(Stored records)
- - - - -

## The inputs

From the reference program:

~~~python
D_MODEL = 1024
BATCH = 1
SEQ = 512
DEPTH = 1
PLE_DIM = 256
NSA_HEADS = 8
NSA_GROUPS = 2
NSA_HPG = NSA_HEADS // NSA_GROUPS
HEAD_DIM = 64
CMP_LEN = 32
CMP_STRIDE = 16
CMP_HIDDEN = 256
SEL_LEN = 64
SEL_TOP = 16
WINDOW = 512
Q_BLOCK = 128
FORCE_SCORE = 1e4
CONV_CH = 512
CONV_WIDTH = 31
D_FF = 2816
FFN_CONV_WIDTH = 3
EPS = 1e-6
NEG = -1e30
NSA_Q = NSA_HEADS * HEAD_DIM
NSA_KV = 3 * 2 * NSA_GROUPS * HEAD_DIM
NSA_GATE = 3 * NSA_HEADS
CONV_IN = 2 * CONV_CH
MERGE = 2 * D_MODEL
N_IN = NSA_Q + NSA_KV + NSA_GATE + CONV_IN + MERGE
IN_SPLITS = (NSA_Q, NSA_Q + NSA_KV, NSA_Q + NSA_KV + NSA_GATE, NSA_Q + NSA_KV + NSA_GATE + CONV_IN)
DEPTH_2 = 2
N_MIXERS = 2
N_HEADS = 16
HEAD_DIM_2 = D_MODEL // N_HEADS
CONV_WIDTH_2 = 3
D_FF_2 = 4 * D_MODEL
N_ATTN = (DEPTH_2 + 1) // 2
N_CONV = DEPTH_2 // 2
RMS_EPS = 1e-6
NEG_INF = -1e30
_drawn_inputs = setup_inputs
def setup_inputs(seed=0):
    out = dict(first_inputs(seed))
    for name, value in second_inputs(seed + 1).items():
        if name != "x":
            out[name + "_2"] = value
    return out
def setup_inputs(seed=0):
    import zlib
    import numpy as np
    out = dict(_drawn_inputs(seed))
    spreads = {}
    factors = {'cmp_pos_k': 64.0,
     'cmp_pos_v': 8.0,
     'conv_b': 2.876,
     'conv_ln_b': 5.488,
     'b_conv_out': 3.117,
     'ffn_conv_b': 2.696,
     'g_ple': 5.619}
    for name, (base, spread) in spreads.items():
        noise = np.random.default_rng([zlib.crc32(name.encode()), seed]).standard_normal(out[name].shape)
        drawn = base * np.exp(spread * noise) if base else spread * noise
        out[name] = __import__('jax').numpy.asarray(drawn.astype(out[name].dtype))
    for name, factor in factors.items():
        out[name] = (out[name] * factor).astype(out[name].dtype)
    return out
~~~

- - - - -

Goal of the exercise. Among the lines of the records above, count those holding the string "MERGE", and report only the number.

Expected answer. 2